[Source data]

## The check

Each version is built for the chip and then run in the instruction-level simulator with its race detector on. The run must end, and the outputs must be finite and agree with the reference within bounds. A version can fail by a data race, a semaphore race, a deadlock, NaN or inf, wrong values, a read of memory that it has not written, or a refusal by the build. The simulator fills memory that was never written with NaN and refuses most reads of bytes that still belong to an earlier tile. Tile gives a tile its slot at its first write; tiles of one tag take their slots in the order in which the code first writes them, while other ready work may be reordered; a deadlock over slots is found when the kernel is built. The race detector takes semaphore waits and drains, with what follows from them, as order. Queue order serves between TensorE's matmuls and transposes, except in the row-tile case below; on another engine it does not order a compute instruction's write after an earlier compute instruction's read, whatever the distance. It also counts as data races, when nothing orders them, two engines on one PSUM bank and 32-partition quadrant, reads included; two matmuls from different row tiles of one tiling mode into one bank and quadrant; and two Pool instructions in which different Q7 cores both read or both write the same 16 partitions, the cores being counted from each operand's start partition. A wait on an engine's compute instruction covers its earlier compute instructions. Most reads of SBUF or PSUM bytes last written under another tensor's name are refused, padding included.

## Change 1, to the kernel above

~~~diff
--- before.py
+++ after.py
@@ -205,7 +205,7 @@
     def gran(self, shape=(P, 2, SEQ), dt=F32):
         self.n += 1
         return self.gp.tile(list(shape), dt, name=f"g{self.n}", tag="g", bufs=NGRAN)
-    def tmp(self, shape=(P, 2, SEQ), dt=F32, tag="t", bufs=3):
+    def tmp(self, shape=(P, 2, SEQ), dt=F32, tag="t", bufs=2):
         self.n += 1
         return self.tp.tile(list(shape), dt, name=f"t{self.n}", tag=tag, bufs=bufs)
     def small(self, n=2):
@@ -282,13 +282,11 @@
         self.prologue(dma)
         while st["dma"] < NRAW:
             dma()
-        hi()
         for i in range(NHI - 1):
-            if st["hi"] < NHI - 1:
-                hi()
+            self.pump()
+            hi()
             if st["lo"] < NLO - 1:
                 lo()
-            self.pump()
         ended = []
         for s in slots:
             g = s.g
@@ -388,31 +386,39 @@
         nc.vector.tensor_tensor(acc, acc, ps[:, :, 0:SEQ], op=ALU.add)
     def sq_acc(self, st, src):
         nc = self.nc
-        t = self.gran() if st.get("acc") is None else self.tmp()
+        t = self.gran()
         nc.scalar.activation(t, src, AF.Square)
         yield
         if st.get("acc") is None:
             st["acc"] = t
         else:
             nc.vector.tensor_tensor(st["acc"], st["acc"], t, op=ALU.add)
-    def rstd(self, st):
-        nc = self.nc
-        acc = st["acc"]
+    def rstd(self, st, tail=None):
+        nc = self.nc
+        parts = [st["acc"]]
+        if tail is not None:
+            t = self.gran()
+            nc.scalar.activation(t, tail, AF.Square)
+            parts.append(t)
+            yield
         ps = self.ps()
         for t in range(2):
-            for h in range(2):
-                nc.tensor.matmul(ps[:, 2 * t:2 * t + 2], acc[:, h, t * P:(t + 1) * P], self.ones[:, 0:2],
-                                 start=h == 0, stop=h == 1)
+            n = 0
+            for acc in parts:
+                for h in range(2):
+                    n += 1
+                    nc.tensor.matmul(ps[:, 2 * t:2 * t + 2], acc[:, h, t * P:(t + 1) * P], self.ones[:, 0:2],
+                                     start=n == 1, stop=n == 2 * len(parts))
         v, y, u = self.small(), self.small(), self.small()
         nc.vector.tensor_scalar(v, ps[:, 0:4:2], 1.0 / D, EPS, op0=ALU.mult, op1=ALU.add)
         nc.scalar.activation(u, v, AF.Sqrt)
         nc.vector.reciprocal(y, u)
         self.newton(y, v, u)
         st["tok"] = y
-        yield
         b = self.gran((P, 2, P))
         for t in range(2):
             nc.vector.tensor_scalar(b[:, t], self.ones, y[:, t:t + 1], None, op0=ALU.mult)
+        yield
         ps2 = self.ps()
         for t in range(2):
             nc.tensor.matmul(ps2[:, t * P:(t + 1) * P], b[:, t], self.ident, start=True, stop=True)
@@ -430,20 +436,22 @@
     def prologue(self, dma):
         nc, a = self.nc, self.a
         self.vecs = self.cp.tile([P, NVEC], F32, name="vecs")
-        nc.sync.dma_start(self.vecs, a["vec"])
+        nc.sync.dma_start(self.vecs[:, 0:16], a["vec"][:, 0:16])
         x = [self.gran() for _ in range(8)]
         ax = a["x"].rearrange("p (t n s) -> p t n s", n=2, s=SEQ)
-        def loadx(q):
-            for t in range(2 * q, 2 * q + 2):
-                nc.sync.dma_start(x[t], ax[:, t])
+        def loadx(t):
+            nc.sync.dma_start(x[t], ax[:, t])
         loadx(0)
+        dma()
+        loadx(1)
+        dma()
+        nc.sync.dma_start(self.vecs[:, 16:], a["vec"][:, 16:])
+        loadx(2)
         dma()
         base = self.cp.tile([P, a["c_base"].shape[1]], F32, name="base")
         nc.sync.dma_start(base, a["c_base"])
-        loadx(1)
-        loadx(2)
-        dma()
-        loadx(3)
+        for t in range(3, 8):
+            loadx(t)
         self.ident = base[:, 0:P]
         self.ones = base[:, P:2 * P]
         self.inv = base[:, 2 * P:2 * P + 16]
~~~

### Activity
For this exercise, please output exactly the lines above starting at the line with "nc.vector.tensor_scalar(b[:, t], self.ones, y[:, t:t" and ending at the line with "x = [self.gran() for _ in range(8)]", ends included.

### Response
             nc.vector.tensor_scalar(b[:, t], self.ones, y[:, t:t + 1], None, op0=ALU.mult)
+        yield
         ps2 = self.ps()
         for t in range(2):
             nc.tensor.matmul(ps2[:, t * P:(t + 1) * P], b[:, t], self.ident, start=True, stop=True)
@@ -430,20 +436,22 @@
     def prologue(self, dma):
         nc, a = self.nc, self.a
         self.vecs = self.cp.tile([P, NVEC], F32, name="vecs")
-        nc.sync.dma_start(self.vecs, a["vec"])
+        nc.sync.dma_start(self.vecs[:, 0:16], a["vec"][:, 0:16])
         x = [self.gran() for _ in range(8)]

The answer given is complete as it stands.